What you will do
Your answer must be every line of the data that holds the string "items".
Data in this exercise Block Start
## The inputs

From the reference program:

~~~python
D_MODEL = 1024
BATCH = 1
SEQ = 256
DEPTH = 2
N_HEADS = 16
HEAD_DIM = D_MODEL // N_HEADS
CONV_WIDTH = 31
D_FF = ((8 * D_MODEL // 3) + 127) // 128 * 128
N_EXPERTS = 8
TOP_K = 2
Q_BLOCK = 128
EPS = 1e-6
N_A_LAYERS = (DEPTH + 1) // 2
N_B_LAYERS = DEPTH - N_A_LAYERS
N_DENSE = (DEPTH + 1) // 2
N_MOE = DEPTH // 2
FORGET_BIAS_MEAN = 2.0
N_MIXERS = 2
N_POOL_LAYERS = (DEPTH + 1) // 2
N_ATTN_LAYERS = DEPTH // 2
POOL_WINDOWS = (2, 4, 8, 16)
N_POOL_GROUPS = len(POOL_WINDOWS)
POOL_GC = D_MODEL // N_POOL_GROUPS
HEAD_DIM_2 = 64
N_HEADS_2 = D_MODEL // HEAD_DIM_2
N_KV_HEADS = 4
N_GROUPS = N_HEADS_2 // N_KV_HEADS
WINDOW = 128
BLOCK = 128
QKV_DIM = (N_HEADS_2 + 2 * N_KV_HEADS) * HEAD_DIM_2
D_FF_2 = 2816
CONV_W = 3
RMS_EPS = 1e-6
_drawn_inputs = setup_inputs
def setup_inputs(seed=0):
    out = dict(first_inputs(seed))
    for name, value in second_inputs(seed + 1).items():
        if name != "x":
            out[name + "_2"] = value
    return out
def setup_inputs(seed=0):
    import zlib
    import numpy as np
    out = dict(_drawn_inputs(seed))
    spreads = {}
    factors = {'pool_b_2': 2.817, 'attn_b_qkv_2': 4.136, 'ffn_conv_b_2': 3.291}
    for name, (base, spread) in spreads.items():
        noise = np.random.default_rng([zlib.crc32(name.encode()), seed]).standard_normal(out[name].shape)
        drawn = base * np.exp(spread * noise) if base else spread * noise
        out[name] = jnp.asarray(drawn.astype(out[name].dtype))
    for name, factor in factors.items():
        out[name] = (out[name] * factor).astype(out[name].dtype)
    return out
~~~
Data in this exercise Block End
Task result
    for name, value in second_inputs(seed + 1).items():
    for name, (base, spread) in spreads.items():
    for name, factor in factors.items():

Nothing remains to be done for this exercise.